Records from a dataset
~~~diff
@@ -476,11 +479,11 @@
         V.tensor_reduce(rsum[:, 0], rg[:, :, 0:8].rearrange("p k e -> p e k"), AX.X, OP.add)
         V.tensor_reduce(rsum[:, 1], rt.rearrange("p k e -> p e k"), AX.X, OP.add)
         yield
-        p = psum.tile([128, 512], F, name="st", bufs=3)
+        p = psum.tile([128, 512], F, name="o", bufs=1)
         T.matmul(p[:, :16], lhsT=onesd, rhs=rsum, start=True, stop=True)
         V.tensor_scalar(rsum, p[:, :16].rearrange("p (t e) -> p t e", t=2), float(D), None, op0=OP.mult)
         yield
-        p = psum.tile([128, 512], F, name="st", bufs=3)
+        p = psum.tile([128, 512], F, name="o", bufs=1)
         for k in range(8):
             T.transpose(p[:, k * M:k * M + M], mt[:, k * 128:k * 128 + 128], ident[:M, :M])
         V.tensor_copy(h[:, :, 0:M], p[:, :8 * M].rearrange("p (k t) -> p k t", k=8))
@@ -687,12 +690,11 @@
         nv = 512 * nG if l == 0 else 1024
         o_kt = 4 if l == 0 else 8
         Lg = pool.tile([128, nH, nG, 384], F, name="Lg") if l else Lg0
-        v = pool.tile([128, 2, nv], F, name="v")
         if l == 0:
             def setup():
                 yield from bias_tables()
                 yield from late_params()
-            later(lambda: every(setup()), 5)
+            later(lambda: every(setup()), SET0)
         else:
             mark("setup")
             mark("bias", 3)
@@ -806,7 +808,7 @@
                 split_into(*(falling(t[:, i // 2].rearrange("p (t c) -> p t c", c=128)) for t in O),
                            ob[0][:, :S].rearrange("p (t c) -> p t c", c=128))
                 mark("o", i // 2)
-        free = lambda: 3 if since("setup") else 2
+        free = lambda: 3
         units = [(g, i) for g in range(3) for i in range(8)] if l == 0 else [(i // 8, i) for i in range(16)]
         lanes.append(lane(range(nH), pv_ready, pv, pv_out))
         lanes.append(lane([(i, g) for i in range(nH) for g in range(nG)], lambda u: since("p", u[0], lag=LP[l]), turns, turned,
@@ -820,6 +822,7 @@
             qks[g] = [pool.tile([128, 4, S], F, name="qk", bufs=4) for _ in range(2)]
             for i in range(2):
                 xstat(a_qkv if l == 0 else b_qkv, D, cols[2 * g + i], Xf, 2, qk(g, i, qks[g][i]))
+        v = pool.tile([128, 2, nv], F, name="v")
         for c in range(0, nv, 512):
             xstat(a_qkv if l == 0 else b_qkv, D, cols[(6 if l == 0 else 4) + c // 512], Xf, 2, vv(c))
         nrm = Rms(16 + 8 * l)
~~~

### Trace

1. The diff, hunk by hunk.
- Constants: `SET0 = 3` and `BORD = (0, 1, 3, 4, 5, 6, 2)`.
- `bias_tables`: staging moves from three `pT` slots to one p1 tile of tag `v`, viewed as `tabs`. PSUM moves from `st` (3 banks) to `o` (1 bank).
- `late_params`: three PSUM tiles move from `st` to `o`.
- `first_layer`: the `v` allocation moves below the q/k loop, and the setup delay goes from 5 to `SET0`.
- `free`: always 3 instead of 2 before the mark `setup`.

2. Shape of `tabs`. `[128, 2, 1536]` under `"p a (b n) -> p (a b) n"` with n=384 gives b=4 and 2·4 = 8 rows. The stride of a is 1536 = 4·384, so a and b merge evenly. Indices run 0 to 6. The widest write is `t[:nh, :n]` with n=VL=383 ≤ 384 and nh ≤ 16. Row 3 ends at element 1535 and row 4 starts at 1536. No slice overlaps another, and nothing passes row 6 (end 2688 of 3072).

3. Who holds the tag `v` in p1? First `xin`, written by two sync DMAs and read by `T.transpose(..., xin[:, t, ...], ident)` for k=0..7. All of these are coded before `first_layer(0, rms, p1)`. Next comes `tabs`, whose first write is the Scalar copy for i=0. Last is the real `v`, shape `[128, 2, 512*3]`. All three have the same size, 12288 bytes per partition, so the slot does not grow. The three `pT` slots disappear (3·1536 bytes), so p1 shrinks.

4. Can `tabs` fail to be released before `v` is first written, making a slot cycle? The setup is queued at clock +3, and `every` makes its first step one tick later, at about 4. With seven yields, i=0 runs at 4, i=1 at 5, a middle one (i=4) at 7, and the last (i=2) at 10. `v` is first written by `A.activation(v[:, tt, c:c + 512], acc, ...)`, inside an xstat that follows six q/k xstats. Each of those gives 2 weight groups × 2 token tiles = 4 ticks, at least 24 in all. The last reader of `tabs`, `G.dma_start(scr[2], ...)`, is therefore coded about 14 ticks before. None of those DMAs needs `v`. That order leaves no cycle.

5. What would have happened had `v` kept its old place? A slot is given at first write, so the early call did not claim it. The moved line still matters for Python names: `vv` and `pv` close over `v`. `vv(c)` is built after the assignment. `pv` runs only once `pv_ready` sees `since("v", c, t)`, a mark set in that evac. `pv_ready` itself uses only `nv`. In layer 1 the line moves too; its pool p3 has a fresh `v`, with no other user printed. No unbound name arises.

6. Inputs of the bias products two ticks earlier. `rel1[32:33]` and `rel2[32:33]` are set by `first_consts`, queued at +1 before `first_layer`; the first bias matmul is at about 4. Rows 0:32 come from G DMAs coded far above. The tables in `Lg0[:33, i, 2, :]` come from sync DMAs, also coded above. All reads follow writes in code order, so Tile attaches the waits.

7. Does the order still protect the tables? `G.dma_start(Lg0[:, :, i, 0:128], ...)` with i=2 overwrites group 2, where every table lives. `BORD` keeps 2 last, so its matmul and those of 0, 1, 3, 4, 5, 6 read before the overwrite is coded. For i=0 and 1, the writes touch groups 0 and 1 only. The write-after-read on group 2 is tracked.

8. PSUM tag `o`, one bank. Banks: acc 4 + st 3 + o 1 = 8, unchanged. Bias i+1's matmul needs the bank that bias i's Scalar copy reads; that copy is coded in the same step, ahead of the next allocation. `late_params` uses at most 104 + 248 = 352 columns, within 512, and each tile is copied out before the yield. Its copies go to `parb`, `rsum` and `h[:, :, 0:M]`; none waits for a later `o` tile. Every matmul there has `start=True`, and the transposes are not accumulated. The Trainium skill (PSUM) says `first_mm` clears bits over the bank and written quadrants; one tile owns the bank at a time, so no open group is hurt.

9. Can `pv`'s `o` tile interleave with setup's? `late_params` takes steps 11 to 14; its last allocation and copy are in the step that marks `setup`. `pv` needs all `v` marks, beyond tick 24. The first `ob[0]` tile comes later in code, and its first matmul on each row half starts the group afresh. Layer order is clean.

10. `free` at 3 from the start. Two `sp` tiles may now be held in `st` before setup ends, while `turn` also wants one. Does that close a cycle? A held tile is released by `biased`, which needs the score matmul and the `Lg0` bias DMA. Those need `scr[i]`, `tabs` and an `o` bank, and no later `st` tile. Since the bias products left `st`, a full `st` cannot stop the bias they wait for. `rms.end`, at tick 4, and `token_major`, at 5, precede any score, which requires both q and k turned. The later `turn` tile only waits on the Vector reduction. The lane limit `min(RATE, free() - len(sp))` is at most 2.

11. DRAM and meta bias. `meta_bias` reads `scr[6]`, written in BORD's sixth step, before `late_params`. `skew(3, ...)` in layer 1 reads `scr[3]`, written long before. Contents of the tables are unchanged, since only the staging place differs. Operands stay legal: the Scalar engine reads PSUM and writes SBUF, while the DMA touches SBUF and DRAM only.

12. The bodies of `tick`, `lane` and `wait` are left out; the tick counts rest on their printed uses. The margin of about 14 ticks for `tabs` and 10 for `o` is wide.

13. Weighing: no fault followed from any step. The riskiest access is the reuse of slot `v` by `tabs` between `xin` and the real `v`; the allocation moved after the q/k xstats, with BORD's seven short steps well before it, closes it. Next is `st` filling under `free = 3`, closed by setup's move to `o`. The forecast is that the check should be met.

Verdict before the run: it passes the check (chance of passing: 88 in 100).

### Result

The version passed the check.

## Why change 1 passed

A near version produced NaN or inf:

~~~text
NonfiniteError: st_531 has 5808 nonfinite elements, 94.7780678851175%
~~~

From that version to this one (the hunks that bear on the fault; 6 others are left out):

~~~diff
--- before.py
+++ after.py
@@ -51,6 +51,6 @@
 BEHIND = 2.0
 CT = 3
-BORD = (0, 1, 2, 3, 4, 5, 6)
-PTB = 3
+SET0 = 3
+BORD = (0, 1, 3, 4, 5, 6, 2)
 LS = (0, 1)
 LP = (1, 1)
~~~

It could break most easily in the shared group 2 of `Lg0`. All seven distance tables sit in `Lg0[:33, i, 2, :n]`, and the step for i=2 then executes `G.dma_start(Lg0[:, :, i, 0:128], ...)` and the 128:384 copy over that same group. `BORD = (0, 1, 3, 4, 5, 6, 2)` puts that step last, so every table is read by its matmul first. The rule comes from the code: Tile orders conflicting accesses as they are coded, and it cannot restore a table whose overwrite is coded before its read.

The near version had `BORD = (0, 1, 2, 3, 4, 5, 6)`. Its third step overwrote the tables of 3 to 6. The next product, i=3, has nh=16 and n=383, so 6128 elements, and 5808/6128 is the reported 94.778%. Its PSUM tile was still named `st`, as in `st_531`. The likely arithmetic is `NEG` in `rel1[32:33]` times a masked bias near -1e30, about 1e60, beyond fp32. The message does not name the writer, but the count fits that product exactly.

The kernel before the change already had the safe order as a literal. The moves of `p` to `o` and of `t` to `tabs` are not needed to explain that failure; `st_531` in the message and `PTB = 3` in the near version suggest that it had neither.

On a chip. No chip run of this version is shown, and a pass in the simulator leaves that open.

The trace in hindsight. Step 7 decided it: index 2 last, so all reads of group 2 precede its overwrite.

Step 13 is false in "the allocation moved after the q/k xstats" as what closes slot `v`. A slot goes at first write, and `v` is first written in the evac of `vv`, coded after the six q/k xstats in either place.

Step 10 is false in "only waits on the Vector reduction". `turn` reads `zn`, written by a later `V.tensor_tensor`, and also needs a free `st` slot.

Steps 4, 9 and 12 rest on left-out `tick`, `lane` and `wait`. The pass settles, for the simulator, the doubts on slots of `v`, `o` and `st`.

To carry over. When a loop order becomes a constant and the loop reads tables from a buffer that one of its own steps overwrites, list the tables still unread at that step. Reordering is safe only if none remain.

# TASK PROMPT
Write out, from the lines above, only those from the line with "three PSUM tiles" to the line with "always 3 instead", exactly as given, including the first and the last.

# ANSWER TO THIS EXERCISE
- `late_params`: three PSUM tiles move from `st` to `o`.
- `first_layer`: the `v` allocation moves below the q/k loop, and the setup delay goes from 5 to `SET0`.
- `free`: always 3 instead of 2 before the mark `setup`.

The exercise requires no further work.